Your objective: Retype only the stretch of lines that starts with the line containing "The version was refused by the build." and ends with the last line of the records, both included, exactly.

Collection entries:
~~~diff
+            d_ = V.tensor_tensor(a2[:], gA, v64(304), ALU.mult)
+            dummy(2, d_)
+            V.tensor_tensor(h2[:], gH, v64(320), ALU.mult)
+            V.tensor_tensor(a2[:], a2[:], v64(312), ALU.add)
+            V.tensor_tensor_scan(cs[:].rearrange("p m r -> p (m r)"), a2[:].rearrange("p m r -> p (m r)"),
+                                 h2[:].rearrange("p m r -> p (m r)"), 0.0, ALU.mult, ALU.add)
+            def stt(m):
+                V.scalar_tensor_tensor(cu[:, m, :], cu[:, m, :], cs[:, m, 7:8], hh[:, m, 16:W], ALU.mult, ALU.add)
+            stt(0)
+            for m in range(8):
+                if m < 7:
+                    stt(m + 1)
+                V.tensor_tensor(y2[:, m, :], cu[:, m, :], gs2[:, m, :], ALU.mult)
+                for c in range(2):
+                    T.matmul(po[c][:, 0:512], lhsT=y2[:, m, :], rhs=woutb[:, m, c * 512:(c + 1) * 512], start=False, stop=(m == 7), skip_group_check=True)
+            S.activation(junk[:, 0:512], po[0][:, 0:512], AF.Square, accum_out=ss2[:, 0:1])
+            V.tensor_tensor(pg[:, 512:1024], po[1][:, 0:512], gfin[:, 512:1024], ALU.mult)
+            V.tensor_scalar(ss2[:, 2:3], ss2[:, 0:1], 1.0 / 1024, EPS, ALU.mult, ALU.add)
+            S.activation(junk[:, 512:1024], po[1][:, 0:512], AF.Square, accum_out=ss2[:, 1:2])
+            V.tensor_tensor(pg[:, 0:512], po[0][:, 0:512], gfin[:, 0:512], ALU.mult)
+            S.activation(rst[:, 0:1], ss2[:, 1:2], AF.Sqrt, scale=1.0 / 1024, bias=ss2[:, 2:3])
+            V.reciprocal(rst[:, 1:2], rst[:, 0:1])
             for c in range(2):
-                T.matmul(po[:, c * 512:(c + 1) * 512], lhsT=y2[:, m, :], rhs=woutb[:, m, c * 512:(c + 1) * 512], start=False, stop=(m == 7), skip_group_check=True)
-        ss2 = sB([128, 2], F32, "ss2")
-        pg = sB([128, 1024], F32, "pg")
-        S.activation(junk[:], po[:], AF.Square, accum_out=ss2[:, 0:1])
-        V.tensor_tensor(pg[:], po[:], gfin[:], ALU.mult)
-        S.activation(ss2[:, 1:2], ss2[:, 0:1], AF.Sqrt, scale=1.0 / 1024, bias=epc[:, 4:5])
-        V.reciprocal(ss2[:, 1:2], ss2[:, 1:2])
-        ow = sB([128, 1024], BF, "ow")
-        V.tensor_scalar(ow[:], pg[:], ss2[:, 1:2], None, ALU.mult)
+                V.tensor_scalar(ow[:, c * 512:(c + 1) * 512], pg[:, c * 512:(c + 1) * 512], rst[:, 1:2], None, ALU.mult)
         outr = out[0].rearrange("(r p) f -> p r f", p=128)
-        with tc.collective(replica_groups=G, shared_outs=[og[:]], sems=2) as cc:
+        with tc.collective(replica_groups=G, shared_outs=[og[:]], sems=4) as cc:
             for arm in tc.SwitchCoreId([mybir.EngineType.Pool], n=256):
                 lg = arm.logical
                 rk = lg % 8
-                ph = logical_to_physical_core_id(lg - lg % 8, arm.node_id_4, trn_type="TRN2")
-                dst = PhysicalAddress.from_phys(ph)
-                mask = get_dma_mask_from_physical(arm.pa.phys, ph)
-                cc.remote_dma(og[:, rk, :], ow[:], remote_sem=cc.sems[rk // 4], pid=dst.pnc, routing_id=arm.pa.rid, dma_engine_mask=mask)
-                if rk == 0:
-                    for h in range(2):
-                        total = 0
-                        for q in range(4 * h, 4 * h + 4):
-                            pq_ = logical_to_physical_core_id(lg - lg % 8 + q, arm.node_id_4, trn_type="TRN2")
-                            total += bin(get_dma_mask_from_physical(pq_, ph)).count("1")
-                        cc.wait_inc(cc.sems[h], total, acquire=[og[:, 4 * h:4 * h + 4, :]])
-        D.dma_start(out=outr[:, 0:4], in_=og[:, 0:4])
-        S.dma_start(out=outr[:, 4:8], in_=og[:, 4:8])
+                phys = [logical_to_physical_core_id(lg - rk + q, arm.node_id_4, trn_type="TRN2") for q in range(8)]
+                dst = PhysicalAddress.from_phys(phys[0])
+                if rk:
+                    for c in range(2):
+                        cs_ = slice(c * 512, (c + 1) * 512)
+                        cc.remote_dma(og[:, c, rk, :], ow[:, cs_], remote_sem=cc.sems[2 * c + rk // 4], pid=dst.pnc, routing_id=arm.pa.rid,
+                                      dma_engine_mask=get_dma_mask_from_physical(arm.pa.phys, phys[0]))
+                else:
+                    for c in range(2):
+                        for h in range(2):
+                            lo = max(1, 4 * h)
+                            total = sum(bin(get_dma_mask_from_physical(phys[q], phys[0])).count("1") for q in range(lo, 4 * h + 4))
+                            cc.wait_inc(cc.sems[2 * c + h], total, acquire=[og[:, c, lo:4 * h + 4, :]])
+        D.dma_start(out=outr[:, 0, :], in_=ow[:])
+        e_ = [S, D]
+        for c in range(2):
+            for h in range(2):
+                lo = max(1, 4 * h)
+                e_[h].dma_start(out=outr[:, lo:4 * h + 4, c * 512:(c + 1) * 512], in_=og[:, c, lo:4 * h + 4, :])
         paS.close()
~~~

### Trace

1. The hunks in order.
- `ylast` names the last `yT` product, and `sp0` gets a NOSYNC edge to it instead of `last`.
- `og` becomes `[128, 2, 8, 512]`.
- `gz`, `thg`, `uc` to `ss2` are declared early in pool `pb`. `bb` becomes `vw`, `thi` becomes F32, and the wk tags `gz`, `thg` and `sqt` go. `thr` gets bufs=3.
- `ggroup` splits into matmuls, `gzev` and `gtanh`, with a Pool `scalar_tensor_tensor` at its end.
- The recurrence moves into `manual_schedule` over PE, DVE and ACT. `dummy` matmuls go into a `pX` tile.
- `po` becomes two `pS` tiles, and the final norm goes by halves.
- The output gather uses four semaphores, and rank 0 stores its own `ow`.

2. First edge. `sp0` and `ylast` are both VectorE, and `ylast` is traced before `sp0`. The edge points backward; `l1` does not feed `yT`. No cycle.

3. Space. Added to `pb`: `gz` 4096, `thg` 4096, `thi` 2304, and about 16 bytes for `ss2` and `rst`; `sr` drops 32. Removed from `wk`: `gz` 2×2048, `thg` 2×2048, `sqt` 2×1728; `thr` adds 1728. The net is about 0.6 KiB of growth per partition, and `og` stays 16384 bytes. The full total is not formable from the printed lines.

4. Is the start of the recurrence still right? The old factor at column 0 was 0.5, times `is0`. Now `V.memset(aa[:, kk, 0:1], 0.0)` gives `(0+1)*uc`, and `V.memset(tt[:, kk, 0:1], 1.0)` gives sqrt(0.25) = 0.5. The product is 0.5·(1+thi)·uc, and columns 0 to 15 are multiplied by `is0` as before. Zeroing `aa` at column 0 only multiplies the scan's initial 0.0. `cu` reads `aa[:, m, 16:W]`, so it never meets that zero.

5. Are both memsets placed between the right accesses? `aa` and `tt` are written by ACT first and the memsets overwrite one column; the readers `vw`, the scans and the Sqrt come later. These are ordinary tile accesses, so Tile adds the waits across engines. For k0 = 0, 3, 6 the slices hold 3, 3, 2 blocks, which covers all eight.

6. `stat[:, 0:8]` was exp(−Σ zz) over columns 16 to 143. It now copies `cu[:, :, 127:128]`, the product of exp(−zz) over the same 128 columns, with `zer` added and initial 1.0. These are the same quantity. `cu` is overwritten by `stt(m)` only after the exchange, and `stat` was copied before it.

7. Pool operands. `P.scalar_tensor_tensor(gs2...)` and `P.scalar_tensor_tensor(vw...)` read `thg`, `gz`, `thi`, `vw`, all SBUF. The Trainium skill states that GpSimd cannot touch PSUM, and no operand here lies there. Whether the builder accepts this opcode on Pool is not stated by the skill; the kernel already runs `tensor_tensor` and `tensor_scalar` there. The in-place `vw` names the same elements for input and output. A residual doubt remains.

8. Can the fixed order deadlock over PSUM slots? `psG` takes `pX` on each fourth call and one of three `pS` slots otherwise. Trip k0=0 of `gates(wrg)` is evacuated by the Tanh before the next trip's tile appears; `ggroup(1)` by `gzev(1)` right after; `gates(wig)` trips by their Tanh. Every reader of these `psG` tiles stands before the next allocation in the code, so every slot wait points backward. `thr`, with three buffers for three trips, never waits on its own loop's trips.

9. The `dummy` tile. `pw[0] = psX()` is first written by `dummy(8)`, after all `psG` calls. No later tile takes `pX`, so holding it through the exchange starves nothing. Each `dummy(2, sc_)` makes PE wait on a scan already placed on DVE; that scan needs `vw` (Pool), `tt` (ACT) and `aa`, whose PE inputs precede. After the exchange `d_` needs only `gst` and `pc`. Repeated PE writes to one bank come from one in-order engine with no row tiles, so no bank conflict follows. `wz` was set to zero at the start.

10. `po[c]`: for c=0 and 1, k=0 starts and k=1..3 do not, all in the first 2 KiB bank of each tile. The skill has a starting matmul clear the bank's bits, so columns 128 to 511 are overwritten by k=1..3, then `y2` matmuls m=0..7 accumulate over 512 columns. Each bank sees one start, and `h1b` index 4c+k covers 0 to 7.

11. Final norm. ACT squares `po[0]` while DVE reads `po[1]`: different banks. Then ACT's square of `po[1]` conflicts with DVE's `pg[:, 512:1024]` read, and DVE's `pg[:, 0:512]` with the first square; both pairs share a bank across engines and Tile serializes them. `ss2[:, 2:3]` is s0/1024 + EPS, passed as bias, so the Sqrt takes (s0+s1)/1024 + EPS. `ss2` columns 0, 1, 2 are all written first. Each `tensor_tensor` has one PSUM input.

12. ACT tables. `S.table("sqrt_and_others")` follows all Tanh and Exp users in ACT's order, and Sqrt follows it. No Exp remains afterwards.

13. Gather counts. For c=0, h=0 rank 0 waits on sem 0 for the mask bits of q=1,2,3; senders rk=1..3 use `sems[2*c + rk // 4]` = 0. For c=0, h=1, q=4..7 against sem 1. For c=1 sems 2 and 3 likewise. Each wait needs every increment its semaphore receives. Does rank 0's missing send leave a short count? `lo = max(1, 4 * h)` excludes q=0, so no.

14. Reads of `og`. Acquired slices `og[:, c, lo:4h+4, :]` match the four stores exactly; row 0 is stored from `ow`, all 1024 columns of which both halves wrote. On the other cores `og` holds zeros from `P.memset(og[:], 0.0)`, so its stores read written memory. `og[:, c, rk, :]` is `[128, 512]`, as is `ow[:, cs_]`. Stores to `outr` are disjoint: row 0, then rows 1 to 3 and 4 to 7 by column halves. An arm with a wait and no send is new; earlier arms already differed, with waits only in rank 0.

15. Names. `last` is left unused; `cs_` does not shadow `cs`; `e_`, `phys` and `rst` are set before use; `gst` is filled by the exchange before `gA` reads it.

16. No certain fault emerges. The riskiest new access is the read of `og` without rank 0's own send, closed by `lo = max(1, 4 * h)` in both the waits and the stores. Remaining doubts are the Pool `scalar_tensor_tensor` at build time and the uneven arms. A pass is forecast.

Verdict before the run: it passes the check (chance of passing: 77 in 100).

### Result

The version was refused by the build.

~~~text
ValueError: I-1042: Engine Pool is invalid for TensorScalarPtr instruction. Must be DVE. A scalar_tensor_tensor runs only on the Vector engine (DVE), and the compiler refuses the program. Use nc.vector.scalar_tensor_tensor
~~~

The completed task:
The version was refused by the build.

~~~text
ValueError: I-1042: Engine Pool is invalid for TensorScalarPtr instruction. Must be DVE. A scalar_tensor_tensor runs only on the Vector engine (DVE), and the compiler refuses the program. Use nc.vector.scalar_tensor_tensor
~~~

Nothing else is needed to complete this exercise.